Saved entries
= Beginning of Section =
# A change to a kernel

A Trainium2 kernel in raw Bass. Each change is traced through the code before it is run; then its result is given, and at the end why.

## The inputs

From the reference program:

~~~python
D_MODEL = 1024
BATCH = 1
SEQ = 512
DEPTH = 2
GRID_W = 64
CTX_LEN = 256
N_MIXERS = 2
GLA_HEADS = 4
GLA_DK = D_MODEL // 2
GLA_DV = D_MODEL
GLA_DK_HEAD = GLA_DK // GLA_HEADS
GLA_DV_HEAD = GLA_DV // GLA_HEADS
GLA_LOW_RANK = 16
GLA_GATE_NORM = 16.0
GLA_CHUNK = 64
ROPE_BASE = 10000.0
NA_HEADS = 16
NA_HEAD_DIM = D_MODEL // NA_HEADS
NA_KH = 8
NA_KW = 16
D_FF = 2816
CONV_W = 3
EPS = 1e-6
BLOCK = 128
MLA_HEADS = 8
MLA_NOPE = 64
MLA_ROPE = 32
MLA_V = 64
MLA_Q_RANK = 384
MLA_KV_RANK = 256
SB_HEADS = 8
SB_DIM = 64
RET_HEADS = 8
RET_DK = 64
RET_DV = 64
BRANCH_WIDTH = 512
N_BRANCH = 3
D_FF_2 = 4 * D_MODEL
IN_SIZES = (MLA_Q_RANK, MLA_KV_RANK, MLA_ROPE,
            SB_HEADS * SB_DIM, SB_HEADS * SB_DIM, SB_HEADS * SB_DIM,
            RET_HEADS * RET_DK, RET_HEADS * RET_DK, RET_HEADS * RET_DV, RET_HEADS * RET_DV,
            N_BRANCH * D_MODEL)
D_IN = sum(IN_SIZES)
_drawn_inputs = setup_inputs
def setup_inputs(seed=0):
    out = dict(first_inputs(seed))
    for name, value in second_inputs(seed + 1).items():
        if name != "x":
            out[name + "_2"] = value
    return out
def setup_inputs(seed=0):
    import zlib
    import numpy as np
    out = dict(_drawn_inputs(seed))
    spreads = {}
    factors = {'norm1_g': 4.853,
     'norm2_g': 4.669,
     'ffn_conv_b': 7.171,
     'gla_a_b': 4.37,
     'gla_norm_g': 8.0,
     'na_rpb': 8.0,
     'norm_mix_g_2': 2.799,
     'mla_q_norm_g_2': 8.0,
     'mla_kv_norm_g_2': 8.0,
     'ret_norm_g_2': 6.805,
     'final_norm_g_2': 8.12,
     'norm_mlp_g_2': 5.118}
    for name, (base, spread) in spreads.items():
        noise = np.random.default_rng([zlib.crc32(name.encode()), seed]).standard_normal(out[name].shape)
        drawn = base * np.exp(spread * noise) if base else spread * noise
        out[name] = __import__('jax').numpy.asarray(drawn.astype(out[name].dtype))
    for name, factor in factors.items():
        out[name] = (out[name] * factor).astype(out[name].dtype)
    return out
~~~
= End of Section =
▸ **WHAT TO PRODUCE**
Copy out each line carrying the string "factors" from the data.

▸ **RESPONSE TO THE TASK**
    factors = {'norm1_g': 4.853,
    for name, factor in factors.items():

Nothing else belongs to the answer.